_Brief_
Nothing outside the range below should be printed. Output exactly the lines from the line with "become two views" to the line with "two matmuls on", both included.

[Items listed in a dataset]
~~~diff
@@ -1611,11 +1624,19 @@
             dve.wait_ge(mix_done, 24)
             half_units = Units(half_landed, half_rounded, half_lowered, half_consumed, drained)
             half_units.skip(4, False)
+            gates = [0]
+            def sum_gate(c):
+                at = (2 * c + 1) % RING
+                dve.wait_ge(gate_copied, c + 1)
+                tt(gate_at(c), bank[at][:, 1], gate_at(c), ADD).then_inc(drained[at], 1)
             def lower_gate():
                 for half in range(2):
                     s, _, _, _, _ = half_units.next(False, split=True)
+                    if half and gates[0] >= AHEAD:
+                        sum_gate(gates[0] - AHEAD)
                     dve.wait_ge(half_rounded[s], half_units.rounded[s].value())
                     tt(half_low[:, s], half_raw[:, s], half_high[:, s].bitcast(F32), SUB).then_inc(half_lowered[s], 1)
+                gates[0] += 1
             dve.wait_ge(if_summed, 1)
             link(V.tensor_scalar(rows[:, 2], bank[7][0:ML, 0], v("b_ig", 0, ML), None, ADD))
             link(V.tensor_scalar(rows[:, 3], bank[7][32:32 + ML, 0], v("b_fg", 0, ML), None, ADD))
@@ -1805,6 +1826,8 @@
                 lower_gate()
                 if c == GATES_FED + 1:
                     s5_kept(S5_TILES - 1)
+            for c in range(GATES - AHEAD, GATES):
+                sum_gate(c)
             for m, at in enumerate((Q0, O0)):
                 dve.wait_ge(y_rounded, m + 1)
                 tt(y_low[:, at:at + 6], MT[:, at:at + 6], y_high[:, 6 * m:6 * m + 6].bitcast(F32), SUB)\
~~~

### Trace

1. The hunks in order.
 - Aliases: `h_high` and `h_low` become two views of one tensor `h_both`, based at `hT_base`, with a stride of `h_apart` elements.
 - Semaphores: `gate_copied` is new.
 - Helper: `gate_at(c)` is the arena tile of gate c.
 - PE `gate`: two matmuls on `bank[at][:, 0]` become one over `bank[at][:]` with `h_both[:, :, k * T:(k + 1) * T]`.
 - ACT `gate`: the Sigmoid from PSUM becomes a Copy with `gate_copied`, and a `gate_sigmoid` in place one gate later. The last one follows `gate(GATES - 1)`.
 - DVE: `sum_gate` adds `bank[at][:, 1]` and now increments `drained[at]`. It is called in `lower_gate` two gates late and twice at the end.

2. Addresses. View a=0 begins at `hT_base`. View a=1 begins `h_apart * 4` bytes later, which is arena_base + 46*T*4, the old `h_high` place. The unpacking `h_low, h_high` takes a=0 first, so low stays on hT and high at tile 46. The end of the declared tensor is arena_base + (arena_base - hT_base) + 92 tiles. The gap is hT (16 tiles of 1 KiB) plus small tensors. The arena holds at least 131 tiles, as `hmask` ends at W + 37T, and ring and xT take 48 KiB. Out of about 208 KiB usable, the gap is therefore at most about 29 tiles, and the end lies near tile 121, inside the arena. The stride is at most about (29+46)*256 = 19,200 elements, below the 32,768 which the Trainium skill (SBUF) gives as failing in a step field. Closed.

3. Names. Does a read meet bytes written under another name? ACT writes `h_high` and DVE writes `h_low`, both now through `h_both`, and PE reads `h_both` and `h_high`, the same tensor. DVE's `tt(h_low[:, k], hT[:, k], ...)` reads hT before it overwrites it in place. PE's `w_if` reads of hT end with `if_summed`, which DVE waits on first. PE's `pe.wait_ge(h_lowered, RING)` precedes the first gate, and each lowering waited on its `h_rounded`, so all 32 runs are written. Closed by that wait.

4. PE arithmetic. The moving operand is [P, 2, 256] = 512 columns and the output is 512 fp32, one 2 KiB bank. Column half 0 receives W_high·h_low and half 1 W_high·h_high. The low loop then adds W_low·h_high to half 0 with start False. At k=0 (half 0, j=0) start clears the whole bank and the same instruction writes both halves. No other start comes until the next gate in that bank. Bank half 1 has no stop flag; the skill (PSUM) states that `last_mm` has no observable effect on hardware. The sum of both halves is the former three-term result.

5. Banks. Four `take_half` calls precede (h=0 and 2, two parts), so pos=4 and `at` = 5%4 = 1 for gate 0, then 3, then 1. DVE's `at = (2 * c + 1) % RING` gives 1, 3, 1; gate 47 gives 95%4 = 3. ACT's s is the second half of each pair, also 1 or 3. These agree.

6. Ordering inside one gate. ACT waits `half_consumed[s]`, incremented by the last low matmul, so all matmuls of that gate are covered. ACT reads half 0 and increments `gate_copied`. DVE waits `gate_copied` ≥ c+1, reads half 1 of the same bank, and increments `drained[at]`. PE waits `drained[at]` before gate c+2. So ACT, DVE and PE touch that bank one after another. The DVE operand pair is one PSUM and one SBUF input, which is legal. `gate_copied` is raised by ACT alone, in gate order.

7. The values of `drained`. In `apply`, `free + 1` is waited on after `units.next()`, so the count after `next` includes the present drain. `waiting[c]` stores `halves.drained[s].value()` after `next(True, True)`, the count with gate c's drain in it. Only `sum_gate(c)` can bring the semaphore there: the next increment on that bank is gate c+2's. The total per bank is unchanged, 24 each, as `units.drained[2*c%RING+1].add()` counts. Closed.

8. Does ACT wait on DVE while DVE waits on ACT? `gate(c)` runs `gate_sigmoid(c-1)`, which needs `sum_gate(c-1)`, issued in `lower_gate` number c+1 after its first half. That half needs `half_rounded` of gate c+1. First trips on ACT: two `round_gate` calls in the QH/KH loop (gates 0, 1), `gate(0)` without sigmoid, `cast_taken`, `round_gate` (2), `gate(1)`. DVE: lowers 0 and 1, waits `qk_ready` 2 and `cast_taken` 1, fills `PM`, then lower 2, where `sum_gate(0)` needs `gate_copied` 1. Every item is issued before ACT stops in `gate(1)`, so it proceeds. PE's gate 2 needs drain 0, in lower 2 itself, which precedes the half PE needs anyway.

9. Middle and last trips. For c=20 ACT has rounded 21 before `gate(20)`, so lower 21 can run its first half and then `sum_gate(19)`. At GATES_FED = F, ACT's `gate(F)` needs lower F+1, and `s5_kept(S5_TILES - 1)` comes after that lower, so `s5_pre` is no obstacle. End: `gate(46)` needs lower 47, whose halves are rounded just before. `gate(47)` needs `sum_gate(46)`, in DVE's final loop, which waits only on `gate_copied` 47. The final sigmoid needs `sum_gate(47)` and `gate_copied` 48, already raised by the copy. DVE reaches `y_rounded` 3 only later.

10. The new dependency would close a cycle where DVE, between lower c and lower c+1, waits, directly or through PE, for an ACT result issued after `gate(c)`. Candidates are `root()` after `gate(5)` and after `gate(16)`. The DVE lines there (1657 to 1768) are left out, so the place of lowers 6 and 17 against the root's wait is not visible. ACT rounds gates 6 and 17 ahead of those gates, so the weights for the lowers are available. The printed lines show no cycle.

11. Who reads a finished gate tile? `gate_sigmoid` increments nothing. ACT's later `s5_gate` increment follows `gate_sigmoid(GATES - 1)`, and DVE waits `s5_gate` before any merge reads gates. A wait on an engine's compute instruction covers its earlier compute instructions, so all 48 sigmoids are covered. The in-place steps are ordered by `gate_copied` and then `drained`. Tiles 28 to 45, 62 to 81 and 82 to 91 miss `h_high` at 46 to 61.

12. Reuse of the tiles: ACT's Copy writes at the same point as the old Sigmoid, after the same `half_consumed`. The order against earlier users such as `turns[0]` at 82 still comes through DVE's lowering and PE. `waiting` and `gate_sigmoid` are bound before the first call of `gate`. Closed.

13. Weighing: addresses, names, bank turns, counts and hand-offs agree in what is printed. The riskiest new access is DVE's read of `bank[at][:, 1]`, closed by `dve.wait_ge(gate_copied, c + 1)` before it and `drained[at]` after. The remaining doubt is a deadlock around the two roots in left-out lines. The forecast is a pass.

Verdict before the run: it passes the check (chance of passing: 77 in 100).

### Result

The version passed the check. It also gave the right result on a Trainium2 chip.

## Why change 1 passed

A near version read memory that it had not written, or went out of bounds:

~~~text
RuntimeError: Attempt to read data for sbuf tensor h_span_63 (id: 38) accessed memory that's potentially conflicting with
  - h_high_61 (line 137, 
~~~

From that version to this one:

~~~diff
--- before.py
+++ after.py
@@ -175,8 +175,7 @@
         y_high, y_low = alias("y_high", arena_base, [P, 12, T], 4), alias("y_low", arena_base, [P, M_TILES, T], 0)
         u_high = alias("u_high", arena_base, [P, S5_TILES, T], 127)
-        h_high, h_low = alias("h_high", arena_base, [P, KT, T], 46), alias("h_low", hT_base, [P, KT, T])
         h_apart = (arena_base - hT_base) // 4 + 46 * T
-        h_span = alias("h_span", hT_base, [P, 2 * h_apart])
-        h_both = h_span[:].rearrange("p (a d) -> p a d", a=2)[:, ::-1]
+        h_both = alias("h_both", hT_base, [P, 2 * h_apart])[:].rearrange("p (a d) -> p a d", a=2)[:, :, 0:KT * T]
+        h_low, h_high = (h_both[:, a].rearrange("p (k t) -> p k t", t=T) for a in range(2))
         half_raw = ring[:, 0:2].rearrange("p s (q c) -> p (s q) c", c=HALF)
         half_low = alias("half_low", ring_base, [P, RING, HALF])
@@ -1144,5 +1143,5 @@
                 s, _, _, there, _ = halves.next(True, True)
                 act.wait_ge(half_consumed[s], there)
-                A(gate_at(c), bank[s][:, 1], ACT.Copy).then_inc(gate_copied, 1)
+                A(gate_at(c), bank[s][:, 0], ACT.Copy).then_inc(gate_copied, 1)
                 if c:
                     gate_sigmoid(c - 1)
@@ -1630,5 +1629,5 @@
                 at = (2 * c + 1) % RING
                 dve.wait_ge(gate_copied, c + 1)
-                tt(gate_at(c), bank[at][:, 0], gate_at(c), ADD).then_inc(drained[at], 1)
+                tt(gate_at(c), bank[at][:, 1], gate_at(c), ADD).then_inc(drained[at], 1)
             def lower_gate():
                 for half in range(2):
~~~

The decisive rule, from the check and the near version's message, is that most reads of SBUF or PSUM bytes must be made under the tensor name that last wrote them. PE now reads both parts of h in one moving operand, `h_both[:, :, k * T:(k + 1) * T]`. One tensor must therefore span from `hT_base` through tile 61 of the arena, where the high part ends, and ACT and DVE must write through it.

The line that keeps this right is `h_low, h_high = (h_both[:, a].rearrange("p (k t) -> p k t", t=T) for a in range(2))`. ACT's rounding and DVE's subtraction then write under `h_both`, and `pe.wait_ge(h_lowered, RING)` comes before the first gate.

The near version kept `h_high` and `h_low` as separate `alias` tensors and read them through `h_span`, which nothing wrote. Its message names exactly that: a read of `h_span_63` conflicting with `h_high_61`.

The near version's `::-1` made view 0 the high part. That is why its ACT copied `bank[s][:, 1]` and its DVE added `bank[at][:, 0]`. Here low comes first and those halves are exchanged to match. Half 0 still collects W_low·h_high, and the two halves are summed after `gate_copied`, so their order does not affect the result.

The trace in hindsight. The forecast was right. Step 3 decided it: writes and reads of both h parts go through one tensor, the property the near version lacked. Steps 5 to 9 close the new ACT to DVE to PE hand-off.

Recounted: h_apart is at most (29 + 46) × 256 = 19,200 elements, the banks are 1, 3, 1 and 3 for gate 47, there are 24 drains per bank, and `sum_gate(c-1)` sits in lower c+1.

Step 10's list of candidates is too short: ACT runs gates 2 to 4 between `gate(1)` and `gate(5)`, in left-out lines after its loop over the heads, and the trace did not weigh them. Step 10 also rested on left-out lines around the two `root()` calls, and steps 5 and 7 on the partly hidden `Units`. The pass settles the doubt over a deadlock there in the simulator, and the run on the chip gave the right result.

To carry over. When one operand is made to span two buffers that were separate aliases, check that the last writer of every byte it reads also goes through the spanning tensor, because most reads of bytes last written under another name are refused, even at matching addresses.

* * *

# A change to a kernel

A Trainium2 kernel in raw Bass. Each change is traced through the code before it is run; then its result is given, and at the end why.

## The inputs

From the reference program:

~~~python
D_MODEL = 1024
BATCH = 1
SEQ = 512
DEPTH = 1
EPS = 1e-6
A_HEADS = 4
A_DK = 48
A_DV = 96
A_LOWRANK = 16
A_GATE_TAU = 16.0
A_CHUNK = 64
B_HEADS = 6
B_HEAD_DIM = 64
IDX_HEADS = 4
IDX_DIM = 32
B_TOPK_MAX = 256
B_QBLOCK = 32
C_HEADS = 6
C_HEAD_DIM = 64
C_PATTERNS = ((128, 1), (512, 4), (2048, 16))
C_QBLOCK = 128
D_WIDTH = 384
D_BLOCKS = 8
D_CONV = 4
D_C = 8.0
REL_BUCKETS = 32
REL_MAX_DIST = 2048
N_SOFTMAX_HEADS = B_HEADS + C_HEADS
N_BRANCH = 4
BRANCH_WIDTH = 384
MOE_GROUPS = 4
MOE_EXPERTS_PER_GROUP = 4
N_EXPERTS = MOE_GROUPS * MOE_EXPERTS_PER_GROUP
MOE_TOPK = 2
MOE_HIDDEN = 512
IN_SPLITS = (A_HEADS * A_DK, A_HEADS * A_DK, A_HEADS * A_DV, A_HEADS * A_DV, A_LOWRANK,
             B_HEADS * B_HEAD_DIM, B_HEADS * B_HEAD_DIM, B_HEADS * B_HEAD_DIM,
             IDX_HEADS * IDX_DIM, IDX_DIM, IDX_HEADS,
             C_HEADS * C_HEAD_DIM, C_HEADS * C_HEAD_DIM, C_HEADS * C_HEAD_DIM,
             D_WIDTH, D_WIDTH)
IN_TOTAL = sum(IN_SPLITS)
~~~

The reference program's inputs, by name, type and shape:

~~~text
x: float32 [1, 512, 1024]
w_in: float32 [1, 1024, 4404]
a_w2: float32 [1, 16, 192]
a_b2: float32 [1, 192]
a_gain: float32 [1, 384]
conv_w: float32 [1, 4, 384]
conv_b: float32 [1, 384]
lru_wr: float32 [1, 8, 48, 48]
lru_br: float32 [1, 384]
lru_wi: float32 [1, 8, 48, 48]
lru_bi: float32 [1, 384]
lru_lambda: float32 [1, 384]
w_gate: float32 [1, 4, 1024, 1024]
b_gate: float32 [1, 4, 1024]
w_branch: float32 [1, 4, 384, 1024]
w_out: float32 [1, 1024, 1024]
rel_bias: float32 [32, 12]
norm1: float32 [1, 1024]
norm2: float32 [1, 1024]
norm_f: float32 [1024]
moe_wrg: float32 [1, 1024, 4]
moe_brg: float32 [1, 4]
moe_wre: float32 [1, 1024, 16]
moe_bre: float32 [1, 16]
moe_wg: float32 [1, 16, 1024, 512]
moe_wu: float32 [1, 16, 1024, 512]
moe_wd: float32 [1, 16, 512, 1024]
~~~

_Solution_
 - Aliases: `h_high` and `h_low` become two views of one tensor `h_both`, based at `hT_base`, with a stride of `h_apart` elements.
 - Semaphores: `gate_copied` is new.
 - Helper: `gate_at(c)` is the arena tile of gate c.
 - PE `gate`: two matmuls on `bank[at][:, 0]` become one over `bank[at][:]` with `h_both[:, :, k * T:(k + 1) * T]`.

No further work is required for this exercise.